Provided data: Begin
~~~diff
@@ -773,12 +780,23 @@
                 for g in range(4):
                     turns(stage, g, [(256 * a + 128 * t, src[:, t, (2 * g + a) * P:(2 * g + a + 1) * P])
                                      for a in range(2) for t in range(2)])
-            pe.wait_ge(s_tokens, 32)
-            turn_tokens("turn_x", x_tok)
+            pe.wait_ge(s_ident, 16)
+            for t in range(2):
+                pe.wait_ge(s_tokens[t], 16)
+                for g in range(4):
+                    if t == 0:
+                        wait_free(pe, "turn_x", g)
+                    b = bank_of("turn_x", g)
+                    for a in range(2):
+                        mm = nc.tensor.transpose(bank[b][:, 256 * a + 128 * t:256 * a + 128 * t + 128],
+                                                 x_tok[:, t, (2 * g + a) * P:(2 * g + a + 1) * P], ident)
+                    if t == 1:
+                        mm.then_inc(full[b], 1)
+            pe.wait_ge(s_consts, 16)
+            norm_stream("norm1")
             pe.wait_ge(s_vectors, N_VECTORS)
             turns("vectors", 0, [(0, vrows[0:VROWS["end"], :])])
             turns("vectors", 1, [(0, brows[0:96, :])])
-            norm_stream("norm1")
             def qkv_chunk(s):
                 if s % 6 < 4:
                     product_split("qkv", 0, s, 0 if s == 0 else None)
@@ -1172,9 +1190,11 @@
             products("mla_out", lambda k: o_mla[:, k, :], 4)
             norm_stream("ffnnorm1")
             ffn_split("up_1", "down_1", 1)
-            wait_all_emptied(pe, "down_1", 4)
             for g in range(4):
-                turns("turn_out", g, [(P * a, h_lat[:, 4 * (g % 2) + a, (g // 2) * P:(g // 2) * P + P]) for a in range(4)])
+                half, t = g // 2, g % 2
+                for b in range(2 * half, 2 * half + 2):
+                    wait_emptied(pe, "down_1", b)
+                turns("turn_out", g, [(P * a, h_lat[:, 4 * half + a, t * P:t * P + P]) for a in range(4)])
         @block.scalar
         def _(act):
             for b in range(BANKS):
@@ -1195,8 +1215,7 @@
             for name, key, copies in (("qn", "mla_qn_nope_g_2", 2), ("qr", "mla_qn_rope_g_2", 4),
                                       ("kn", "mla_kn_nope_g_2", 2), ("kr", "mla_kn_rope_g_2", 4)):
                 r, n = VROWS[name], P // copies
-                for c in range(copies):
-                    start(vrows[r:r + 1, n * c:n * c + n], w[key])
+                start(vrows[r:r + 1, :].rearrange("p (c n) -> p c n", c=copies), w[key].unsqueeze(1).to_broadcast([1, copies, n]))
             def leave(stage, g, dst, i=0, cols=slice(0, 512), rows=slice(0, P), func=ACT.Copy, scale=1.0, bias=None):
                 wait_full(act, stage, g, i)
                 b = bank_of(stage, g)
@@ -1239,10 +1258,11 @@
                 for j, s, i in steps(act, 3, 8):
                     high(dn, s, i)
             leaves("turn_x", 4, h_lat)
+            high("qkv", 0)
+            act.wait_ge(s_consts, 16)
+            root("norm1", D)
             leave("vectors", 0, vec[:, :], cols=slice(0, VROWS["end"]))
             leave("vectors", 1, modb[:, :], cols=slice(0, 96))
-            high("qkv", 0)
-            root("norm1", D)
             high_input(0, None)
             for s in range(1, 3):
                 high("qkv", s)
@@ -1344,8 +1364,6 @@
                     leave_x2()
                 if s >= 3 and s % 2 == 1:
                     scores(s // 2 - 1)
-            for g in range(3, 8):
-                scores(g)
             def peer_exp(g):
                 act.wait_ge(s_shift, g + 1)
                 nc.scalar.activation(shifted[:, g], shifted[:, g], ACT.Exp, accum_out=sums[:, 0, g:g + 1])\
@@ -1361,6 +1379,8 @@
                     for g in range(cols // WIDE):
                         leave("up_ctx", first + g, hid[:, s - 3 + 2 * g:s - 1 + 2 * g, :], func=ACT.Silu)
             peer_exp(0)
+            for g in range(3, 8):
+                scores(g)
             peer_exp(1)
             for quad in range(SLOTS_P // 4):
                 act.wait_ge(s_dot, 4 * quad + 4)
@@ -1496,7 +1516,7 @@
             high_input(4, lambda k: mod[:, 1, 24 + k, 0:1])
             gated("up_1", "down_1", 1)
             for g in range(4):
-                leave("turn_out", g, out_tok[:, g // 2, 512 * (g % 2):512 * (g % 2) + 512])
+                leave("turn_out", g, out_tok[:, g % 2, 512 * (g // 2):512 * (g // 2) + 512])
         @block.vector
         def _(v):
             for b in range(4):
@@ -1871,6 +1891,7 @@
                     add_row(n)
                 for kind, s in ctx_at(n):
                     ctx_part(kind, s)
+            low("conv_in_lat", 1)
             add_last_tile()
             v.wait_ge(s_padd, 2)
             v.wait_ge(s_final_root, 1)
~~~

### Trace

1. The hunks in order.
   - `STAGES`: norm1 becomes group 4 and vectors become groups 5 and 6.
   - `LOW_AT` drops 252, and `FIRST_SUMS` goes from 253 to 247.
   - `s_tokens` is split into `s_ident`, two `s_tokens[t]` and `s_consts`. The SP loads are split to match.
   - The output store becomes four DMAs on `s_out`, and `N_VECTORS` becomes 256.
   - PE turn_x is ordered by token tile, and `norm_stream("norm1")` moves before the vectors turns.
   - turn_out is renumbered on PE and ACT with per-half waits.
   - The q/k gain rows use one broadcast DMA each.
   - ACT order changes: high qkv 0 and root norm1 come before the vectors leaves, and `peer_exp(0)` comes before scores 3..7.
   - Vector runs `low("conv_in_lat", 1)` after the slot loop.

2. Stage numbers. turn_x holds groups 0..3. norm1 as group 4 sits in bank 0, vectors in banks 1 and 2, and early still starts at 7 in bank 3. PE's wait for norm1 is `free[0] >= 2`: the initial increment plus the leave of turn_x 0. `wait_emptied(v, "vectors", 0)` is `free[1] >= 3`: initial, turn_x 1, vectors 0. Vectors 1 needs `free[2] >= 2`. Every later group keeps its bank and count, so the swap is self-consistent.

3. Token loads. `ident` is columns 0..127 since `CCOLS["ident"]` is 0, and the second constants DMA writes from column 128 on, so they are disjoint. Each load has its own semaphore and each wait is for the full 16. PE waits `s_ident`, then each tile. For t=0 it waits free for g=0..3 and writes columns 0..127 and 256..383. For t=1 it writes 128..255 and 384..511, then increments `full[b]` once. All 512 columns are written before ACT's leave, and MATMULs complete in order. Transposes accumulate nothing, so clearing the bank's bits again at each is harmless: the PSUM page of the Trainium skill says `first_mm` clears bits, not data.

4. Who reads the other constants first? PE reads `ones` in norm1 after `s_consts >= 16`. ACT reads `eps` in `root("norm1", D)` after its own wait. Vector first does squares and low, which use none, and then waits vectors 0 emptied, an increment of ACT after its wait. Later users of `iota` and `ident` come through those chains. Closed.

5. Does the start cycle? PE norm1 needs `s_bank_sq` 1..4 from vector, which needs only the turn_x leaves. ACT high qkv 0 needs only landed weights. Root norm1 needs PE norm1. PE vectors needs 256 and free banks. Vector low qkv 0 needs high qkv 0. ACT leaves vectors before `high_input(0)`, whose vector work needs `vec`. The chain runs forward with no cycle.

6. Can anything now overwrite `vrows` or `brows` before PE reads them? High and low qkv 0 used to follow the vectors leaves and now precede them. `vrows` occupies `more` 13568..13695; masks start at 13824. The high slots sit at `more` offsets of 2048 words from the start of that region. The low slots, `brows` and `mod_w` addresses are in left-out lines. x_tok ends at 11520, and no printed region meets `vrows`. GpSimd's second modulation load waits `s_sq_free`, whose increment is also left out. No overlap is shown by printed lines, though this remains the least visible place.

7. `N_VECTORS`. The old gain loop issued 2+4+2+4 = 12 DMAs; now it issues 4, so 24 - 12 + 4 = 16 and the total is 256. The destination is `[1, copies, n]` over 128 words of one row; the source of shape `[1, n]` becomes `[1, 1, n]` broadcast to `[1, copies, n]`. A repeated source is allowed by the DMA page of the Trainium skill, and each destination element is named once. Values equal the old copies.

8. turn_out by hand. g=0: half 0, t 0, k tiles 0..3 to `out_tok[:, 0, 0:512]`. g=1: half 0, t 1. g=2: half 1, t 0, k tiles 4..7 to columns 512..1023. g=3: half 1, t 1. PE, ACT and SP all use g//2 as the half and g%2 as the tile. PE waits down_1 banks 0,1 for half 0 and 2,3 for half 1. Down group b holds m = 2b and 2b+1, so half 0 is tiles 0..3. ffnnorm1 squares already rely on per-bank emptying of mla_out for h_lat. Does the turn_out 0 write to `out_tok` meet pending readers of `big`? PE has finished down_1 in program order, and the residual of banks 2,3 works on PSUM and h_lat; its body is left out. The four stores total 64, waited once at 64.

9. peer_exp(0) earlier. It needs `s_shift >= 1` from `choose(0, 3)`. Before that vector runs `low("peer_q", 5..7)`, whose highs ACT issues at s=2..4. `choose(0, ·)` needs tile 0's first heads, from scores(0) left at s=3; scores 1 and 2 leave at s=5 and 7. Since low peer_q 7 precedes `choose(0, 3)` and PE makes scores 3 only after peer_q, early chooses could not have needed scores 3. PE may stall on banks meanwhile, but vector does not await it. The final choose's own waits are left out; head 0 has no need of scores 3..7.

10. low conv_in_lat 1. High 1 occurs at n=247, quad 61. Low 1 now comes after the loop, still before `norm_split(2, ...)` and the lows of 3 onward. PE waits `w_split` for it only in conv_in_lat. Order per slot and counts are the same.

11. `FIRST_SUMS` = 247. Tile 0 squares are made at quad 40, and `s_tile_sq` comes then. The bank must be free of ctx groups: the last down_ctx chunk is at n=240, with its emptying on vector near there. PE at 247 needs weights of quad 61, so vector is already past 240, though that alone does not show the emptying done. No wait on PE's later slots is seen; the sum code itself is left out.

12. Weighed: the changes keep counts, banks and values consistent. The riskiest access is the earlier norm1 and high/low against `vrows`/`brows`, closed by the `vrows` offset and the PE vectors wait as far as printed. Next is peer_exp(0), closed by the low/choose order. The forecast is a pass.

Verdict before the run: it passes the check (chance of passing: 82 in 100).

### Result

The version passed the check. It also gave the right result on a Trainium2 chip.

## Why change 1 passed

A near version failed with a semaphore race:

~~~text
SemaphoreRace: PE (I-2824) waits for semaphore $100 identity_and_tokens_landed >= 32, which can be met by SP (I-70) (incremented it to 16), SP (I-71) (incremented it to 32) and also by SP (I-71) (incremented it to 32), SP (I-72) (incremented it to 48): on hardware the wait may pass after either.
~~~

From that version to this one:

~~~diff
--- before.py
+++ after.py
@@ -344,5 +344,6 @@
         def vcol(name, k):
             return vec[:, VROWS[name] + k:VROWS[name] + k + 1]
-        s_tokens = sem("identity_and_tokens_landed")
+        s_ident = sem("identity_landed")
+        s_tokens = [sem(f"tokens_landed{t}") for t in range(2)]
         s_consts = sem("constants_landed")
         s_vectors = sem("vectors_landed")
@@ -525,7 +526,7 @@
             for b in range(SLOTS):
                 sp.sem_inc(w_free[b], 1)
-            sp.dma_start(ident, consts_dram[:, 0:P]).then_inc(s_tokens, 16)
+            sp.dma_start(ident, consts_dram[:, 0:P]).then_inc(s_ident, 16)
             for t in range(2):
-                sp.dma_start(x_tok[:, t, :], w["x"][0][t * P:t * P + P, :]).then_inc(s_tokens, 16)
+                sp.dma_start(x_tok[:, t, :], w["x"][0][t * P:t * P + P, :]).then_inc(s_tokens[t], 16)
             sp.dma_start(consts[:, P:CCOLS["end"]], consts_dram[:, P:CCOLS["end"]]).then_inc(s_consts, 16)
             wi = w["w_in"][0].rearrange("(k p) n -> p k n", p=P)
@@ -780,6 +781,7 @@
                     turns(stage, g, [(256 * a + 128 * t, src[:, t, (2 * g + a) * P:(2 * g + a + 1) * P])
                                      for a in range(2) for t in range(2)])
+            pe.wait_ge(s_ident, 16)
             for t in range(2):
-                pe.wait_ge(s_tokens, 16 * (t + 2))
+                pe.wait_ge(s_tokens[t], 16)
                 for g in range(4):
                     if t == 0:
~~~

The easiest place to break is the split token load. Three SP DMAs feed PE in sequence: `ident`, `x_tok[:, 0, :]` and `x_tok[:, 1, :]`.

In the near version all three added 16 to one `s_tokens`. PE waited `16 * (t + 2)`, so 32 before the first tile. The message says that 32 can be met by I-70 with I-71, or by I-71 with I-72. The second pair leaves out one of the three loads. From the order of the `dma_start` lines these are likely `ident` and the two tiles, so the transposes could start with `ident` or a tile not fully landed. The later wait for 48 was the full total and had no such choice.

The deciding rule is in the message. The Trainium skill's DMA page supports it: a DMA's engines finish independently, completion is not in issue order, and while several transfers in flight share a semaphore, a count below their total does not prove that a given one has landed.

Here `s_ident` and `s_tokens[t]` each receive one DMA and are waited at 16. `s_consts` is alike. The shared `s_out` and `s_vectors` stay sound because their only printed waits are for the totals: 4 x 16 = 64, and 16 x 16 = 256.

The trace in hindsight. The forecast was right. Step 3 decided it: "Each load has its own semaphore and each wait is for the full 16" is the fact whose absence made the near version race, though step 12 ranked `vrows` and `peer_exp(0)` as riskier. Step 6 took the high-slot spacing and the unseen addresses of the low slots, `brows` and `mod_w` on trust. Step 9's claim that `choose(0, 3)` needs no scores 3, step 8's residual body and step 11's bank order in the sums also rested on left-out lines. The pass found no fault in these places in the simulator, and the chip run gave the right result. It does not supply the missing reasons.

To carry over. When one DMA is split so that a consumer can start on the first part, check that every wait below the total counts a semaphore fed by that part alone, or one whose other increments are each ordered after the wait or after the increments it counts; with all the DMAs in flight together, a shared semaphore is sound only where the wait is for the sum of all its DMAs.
Provided data: End
For the material above, reproduce exactly the lines from the line with "10. low conv_in_lat" to the line with "12. Weighed: the", inclusive, and exclude all others.

10. low conv_in_lat 1. High 1 occurs at n=247, quad 61. Low 1 now comes after the loop, still before `norm_split(2, ...)` and the lows of 3 onward. PE waits `w_split` for it only in conv_in_lat. Order per slot and counts are the same.

11. `FIRST_SUMS` = 247. Tile 0 squares are made at quad 40, and `s_tile_sq` comes then. The bank must be free of ctx groups: the last down_ctx chunk is at n=240, with its emptying on vector near there. PE at 247 needs weights of quad 61, so vector is already past 240, though that alone does not show the emptying done. No wait on PE's later slots is seen; the sum code itself is left out.

12. Weighed: the changes keep counts, banks and values consistent. The riskiest access is the earlier norm1 and high/low against `vrows`/`brows`, closed by the `vrows` offset and the PE vectors wait as far as printed. Next is peer_exp(0), closed by the low/choose order. The forecast is a pass.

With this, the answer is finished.